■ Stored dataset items
________________________________________
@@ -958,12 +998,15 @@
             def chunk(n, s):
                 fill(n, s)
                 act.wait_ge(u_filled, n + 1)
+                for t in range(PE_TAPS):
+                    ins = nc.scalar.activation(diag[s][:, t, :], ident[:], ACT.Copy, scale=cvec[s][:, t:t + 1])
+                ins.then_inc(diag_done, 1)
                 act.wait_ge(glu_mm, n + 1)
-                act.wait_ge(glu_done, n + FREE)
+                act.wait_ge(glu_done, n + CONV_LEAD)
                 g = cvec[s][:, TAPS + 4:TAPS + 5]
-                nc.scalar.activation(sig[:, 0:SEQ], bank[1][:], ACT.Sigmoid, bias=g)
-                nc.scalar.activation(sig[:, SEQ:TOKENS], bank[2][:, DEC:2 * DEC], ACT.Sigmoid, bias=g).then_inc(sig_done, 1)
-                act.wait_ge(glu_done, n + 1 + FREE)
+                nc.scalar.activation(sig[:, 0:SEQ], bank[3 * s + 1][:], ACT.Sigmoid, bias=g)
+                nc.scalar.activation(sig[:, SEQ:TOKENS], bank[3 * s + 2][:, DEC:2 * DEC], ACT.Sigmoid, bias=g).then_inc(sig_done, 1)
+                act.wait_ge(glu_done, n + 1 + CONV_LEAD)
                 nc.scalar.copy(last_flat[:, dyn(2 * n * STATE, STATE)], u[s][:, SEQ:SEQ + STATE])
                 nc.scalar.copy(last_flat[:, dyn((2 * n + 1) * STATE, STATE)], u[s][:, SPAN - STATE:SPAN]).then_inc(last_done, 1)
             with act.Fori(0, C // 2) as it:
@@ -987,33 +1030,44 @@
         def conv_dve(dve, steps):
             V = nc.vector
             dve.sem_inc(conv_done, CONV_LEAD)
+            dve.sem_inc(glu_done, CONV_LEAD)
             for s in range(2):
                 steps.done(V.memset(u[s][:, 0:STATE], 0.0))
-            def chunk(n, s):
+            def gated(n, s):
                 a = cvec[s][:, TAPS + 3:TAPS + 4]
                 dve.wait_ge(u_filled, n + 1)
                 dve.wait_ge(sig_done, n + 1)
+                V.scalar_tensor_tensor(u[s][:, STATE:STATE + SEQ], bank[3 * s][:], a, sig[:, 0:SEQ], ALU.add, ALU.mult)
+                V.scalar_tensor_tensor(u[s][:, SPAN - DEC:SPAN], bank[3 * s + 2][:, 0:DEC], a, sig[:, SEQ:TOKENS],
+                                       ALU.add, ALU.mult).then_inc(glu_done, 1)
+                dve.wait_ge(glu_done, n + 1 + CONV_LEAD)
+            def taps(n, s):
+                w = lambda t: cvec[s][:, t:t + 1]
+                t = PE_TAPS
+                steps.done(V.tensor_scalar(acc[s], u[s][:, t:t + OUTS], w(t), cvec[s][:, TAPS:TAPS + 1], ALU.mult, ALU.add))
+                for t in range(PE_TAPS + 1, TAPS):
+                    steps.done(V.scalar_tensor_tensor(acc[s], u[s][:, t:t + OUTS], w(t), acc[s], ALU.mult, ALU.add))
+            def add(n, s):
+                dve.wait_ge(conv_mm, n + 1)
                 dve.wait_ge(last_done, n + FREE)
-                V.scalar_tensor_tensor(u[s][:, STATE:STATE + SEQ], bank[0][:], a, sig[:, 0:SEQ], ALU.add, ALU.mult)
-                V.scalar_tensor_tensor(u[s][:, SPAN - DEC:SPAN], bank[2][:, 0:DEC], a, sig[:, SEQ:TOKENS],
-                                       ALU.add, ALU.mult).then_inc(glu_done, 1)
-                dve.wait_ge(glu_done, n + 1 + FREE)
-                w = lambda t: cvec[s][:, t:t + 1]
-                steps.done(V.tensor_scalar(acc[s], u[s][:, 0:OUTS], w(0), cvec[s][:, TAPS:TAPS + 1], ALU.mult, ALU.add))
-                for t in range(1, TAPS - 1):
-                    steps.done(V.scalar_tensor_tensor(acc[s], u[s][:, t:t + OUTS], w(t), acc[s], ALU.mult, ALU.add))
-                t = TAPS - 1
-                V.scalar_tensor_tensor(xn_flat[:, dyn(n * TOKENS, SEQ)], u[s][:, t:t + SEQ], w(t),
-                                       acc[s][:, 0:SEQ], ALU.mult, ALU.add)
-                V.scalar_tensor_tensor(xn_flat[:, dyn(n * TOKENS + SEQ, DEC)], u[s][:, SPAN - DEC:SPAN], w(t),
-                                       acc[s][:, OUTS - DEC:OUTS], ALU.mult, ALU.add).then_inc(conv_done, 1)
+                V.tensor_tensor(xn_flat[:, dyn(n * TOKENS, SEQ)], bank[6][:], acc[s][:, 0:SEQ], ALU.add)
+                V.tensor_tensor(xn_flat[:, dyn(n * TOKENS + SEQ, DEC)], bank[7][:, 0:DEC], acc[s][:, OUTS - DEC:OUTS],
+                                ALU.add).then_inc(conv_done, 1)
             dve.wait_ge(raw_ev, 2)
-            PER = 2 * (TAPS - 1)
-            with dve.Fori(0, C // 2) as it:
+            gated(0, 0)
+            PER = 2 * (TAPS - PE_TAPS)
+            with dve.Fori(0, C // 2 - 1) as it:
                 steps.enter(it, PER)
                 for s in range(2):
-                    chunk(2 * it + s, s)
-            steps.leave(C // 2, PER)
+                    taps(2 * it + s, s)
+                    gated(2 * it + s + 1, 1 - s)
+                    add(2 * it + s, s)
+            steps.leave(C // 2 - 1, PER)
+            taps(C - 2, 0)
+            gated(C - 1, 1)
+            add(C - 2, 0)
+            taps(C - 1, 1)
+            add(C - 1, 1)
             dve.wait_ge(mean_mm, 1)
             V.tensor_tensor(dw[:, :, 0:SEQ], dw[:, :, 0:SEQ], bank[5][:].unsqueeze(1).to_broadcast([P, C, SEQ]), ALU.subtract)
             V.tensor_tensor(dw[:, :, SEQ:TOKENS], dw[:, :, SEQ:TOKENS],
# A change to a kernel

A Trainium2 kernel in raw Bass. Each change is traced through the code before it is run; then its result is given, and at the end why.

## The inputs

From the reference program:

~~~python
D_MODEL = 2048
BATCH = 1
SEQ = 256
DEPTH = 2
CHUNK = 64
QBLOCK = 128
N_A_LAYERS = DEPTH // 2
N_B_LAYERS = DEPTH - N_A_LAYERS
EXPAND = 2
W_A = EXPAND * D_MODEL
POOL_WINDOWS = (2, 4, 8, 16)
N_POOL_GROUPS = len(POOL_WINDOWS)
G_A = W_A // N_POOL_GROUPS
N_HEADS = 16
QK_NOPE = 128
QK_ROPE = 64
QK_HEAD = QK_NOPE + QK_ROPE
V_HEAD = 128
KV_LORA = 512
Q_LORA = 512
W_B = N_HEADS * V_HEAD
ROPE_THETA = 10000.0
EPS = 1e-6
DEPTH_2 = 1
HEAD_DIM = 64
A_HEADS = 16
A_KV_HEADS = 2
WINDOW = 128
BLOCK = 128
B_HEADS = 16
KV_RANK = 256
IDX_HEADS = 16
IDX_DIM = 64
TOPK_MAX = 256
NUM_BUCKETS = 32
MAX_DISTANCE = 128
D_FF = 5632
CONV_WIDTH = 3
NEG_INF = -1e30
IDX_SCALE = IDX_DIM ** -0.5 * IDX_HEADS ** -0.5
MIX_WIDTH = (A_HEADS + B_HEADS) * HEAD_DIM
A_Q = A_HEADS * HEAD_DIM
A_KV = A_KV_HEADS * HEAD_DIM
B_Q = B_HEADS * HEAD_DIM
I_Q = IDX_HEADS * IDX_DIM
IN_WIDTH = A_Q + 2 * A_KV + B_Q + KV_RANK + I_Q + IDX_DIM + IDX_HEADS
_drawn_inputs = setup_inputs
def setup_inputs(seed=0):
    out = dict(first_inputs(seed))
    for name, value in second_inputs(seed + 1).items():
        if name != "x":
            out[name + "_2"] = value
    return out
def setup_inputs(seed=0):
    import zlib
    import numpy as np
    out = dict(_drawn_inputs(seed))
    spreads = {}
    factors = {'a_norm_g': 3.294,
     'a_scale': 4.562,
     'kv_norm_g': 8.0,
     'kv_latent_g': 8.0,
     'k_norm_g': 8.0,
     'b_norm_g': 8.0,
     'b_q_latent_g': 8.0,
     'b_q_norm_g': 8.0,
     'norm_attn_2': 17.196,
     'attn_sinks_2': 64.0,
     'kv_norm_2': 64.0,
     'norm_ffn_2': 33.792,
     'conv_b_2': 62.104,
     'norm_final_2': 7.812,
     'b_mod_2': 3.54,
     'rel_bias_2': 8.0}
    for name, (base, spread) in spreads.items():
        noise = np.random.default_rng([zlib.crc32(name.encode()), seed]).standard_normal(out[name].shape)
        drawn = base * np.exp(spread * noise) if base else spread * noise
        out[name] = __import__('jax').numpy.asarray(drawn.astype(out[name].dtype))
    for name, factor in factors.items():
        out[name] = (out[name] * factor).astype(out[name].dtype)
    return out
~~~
________________________________________
■ TASK INSTRUCTIONS
Above are the records; from them, give again exactly the lines from the one containing "B_Q = B_HEADS * HEAD_DIM" through the one containing "import zlib", both included.

■ ANSWER SPACE
B_Q = B_HEADS * HEAD_DIM
I_Q = IDX_HEADS * IDX_DIM
IN_WIDTH = A_Q + 2 * A_KV + B_Q + KV_RANK + I_Q + IDX_DIM + IDX_HEADS
_drawn_inputs = setup_inputs
def setup_inputs(seed=0):
    out = dict(first_inputs(seed))
    for name, value in second_inputs(seed + 1).items():
        if name != "x":
            out[name + "_2"] = value
    return out
def setup_inputs(seed=0):
    import zlib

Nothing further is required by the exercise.